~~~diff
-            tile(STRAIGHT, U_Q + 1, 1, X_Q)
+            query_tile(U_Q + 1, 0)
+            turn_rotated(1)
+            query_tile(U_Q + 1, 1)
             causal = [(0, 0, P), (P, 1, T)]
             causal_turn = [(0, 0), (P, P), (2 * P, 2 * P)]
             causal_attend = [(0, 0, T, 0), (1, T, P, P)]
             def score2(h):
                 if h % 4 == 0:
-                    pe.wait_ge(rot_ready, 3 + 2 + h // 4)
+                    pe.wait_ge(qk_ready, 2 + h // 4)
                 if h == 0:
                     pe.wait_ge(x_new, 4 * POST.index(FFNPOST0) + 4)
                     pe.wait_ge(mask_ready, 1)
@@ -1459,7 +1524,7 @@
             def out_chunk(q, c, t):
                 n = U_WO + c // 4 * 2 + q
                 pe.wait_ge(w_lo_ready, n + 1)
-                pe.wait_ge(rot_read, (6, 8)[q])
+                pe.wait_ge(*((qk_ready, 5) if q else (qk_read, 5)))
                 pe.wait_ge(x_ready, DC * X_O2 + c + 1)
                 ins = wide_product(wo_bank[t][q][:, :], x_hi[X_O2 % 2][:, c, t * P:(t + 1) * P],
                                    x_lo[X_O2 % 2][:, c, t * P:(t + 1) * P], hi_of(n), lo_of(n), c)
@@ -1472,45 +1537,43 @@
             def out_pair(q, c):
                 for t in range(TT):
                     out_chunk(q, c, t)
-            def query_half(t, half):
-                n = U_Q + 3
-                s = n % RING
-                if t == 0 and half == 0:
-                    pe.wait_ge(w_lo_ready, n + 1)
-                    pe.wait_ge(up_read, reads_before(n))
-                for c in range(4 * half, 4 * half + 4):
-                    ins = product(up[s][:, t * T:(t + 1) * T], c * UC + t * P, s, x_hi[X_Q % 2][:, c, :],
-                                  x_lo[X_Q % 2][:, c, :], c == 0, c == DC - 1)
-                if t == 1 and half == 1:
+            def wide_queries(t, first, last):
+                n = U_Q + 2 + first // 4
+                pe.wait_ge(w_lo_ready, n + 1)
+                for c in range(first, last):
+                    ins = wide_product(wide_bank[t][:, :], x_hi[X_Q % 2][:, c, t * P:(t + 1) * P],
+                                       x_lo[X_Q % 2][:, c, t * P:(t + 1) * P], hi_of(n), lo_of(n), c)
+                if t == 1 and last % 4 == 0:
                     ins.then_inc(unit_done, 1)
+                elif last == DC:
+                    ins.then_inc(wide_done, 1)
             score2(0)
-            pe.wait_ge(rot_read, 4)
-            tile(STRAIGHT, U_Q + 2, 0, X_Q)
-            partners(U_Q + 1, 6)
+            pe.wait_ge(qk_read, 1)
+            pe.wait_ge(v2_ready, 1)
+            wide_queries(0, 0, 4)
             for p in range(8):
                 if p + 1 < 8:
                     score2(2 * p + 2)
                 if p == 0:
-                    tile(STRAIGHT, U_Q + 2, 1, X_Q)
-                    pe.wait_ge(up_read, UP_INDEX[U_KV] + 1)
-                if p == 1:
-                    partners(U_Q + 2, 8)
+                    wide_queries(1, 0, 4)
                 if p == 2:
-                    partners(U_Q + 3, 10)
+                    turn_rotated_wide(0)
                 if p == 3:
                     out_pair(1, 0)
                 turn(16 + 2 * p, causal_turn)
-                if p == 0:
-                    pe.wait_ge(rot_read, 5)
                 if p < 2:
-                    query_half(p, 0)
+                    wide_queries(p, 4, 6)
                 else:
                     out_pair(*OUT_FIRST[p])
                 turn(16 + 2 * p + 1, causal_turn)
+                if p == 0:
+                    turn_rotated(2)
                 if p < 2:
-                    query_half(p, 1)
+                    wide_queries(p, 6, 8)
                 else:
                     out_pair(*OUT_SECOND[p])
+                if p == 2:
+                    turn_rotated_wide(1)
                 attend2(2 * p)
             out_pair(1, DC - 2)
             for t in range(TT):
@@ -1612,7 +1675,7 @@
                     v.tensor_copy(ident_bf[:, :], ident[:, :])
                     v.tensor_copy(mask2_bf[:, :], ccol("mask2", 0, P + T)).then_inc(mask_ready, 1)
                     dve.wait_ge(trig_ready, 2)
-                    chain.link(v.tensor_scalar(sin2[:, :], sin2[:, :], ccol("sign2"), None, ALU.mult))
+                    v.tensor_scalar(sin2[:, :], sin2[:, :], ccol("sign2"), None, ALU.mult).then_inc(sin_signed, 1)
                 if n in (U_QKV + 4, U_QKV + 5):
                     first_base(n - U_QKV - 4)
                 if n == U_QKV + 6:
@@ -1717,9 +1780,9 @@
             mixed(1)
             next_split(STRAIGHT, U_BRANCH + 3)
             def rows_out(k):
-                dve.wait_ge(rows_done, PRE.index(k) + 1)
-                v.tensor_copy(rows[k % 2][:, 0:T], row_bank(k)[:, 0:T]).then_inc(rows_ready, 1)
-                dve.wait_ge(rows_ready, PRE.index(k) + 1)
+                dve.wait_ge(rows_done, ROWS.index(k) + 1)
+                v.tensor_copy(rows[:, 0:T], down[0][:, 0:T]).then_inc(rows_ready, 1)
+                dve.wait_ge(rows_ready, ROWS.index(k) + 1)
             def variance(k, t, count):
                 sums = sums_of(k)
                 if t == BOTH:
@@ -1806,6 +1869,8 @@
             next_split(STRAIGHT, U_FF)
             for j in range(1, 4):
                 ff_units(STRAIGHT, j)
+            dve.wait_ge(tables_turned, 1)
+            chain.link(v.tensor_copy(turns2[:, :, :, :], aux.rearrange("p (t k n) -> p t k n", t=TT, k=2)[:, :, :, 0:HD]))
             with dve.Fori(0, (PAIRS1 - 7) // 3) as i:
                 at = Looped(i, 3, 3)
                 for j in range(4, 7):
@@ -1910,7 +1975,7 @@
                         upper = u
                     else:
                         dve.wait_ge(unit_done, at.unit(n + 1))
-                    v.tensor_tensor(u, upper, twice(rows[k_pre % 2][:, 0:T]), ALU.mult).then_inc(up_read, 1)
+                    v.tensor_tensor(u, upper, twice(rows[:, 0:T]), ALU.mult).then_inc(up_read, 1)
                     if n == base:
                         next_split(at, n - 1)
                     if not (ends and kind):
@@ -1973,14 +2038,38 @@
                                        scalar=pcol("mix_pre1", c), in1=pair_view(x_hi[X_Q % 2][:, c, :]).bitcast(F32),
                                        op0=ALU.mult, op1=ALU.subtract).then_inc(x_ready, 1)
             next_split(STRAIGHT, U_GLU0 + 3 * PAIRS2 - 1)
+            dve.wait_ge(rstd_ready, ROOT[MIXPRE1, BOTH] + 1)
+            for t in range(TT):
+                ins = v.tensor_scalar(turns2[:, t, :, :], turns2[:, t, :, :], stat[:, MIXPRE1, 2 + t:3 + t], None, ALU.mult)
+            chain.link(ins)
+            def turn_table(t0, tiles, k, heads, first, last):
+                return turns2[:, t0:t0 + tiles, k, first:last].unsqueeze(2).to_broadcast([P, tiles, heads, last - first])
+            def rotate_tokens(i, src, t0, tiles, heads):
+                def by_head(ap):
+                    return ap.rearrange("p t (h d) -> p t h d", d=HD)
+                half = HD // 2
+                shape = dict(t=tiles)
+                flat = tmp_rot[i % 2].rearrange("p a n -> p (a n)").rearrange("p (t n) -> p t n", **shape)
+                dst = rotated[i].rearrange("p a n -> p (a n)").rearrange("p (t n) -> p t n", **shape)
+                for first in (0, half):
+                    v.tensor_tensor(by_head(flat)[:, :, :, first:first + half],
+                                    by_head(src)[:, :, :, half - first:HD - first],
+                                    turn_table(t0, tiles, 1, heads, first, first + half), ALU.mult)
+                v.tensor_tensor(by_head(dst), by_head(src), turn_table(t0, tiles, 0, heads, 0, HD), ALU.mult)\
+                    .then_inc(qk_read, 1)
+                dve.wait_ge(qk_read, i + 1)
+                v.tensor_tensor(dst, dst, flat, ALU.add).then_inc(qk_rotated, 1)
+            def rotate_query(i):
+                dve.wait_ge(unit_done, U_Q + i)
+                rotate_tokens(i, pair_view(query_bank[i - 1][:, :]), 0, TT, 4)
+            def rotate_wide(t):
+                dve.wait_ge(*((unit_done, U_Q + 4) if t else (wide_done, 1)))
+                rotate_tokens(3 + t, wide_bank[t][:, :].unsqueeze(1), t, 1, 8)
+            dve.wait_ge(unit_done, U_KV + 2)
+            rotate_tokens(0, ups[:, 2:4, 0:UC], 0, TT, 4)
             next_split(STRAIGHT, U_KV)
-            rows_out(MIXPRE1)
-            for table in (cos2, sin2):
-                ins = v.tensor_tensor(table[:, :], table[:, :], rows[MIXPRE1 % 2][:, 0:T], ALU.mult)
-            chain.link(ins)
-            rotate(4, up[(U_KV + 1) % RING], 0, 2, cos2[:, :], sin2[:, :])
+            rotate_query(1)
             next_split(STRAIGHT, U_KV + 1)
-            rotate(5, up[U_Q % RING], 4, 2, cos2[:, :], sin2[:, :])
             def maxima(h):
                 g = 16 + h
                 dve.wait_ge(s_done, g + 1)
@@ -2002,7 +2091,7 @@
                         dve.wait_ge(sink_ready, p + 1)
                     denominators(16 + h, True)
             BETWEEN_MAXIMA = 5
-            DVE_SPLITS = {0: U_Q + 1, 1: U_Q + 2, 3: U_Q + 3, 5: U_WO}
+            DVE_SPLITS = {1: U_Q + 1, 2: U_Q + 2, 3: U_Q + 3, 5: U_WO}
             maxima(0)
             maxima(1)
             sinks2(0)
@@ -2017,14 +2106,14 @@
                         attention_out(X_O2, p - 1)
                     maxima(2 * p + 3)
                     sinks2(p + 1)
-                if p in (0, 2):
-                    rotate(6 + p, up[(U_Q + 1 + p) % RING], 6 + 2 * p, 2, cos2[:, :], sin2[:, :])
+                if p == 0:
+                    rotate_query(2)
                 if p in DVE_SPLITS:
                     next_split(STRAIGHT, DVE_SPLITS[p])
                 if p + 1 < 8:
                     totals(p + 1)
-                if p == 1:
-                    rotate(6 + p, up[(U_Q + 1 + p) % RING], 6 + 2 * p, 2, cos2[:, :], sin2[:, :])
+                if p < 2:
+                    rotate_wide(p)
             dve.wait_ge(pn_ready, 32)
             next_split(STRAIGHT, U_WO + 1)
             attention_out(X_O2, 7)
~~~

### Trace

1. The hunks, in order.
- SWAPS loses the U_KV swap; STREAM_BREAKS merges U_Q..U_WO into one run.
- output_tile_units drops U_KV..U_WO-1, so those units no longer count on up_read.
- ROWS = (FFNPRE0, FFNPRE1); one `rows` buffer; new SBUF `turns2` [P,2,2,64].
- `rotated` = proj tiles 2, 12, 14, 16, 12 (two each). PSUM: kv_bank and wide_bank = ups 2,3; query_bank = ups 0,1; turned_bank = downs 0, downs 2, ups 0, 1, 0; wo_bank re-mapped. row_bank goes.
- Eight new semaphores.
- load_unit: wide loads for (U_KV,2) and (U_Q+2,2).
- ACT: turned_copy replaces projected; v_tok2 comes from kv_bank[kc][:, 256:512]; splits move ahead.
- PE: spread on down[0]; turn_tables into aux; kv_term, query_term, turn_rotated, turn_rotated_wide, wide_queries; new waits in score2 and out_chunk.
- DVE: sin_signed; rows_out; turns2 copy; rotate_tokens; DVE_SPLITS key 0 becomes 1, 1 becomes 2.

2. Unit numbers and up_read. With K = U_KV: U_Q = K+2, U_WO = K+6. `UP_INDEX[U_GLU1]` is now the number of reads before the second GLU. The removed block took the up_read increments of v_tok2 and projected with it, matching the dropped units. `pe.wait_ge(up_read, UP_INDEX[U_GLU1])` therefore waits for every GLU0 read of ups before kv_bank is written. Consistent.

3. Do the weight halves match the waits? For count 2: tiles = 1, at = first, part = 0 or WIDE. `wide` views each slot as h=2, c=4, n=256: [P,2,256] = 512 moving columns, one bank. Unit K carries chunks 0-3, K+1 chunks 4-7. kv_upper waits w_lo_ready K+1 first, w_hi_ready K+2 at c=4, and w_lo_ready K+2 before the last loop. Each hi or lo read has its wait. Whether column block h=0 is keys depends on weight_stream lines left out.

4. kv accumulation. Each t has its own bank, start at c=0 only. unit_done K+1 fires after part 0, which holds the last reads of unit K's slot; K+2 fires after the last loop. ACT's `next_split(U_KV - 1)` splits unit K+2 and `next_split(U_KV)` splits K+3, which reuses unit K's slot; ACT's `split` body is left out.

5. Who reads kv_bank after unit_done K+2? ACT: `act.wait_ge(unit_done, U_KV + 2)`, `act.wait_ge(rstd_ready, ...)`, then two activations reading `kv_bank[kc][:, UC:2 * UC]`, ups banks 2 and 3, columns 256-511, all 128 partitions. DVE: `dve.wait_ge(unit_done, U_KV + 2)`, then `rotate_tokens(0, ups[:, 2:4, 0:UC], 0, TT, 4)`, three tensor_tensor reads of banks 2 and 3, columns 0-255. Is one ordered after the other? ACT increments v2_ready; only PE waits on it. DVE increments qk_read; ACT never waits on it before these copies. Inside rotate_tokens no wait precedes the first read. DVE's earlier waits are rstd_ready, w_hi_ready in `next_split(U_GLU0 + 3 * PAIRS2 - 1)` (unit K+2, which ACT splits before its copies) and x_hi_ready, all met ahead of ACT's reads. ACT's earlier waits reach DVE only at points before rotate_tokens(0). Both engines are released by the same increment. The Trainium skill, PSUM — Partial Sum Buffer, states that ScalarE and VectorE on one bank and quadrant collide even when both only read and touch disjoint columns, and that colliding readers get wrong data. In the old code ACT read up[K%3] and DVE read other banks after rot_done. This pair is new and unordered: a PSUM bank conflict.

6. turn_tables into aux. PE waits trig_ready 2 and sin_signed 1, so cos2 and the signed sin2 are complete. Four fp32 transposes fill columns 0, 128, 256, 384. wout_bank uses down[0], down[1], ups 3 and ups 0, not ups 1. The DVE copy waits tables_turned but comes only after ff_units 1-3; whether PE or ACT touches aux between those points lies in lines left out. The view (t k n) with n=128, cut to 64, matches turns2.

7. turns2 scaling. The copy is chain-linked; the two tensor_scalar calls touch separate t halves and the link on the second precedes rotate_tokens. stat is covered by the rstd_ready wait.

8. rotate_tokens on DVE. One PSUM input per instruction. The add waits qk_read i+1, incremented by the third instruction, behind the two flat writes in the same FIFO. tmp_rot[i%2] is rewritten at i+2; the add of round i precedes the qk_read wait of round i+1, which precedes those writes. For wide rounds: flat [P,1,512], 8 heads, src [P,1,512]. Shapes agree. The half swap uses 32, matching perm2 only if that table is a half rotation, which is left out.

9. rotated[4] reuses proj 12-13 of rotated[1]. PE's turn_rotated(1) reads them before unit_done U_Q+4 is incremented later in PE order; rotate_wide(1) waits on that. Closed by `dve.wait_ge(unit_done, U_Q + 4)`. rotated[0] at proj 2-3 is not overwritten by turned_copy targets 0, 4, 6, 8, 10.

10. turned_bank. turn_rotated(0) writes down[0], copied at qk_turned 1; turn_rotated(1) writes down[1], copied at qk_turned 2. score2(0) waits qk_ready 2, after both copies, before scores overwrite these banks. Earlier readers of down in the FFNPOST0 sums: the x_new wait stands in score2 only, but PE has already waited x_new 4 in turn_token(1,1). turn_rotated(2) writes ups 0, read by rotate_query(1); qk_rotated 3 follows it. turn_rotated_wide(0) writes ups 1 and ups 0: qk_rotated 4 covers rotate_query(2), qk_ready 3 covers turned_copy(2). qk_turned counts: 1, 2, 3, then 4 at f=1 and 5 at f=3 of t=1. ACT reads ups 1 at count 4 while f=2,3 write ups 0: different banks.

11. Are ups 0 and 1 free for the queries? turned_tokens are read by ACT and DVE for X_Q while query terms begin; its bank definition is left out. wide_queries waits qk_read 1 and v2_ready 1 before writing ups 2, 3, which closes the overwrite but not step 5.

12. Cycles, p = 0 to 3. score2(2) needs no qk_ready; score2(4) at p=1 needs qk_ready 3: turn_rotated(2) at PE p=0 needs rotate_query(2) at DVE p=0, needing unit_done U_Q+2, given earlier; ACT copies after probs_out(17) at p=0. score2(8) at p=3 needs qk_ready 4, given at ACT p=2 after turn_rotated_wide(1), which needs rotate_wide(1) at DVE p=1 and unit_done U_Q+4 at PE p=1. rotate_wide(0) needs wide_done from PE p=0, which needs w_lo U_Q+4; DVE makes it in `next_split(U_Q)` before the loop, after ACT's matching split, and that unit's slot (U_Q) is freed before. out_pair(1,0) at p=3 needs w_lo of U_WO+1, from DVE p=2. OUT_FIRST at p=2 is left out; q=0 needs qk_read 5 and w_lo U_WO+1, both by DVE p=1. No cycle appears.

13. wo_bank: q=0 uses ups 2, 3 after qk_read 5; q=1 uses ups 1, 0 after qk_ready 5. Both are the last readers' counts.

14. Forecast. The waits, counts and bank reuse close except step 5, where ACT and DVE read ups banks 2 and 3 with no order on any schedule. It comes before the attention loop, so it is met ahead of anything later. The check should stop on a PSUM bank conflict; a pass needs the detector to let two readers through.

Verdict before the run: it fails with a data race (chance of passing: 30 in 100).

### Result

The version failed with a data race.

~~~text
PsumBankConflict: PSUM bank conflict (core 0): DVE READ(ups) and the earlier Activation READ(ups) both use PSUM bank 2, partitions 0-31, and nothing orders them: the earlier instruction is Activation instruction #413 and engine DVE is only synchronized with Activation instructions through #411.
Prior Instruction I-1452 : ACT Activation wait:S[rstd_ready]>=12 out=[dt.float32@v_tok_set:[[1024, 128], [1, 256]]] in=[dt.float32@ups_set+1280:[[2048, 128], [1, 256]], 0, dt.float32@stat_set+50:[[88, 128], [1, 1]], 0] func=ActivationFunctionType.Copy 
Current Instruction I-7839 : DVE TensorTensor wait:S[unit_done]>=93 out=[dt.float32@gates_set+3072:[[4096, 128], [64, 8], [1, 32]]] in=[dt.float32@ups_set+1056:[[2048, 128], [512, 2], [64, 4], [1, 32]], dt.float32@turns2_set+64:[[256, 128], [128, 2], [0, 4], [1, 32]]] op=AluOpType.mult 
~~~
--
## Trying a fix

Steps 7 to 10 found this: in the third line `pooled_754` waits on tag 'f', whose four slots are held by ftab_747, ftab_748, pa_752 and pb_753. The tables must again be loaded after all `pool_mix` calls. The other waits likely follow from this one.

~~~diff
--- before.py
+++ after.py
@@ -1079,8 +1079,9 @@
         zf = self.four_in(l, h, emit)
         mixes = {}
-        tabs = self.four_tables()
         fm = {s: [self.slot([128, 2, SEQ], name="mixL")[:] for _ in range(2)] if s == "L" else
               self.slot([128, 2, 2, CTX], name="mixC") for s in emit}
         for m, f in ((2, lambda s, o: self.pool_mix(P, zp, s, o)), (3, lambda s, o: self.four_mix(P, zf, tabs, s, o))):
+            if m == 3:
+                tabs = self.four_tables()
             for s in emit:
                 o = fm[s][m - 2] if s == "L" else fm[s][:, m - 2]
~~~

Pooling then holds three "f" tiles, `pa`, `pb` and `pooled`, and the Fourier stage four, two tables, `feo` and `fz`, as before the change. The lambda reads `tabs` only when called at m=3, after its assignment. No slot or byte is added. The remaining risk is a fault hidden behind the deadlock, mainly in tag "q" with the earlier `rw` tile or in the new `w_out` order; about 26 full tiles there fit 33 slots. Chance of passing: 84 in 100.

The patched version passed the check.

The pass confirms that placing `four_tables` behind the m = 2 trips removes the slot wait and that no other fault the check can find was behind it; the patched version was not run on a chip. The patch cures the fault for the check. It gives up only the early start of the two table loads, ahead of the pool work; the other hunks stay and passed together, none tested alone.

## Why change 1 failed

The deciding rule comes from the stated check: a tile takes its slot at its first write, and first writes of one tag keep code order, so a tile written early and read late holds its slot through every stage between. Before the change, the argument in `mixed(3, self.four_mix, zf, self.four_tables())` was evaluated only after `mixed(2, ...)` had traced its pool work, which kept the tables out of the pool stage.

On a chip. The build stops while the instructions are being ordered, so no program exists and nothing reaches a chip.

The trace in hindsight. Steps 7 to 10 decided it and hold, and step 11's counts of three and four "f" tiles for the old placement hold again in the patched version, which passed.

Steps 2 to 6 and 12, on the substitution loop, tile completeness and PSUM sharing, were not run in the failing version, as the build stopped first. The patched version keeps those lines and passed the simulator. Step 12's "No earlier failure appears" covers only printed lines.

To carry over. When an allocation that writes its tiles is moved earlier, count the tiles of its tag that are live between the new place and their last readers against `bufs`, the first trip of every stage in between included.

## [Activity]
Make a copy of each line in the records that has the word "later".

## [Result of this task]
9. rotated[4] reuses proj 12-13 of rotated[1]. PE's turn_rotated(1) reads them before unit_done U_Q+4 is incremented later in PE order; rotate_wide(1) waits on that. Closed by `dve.wait_ge(unit_done, U_Q + 4)`. rotated[0] at proj 2-3 is not overwritten by turned_copy targets 0, 4, 6, 8, 10.
14. Forecast. The waits, counts and bank reuse close except step 5, where ACT and DVE read ups banks 2 and 3 with no order on any schedule. It comes before the attention loop, so it is met ahead of anything later. The check should stop on a PSUM bank conflict; a pass needs the detector to let two readers through.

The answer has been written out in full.